PROMPT → In the entries below, how many lines include "mult"? Reply with the number and nothing more.

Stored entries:

= = = = = = =

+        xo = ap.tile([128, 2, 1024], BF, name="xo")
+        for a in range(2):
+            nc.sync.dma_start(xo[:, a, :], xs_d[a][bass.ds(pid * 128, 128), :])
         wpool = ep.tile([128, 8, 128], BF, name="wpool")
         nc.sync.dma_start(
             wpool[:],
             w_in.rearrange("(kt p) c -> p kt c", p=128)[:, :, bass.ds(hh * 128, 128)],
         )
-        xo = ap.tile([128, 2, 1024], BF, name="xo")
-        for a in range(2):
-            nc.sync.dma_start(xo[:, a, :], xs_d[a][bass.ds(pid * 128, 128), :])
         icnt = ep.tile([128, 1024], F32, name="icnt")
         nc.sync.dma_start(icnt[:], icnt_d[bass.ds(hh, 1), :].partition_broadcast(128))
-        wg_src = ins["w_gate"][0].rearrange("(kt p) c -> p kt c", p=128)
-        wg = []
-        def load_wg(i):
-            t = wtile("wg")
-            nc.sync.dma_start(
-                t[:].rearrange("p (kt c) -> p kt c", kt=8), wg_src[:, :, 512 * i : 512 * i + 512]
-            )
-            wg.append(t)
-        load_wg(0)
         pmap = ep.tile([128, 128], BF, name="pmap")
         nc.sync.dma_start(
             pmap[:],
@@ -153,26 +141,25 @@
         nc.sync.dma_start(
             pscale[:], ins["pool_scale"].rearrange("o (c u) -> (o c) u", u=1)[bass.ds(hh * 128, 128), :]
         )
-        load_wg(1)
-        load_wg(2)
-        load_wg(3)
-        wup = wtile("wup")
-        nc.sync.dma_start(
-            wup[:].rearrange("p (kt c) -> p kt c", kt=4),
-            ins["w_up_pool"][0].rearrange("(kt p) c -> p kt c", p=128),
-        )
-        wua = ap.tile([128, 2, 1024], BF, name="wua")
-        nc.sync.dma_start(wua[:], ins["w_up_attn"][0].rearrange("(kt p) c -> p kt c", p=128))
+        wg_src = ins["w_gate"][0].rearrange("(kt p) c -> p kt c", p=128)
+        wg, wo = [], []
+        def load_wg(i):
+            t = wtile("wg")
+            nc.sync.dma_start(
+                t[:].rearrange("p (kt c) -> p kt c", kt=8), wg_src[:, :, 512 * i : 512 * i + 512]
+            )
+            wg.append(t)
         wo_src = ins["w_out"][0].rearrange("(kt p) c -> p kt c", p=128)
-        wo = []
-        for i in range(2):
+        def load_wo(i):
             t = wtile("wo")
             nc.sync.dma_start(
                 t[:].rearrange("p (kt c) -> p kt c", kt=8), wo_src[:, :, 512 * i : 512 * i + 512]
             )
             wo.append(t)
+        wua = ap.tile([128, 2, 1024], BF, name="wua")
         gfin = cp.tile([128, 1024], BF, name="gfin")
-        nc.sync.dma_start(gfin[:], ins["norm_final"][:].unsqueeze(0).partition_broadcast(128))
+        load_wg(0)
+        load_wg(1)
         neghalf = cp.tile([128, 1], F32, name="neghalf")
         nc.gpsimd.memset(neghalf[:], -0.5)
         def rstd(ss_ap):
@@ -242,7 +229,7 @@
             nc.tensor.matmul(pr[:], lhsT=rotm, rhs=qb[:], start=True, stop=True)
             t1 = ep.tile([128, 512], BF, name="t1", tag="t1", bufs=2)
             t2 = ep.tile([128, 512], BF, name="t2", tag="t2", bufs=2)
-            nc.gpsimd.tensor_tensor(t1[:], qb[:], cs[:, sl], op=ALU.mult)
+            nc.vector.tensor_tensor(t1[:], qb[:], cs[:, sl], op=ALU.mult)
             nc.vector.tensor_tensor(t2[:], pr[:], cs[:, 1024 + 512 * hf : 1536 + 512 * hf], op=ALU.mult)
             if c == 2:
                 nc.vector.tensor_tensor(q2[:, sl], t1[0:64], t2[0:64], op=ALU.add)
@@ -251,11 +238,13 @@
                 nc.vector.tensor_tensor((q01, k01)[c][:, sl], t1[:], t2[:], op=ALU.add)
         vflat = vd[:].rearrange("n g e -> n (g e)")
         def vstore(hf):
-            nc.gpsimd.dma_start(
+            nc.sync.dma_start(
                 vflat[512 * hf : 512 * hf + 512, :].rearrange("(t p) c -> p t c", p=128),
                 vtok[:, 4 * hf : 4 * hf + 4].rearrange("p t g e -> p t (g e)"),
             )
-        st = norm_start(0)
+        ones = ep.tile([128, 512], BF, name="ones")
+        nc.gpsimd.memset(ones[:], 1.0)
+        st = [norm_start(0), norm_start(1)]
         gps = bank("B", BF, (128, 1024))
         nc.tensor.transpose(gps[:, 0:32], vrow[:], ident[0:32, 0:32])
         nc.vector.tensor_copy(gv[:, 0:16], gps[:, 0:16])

= = = = = = =

ANSWER AREA → 3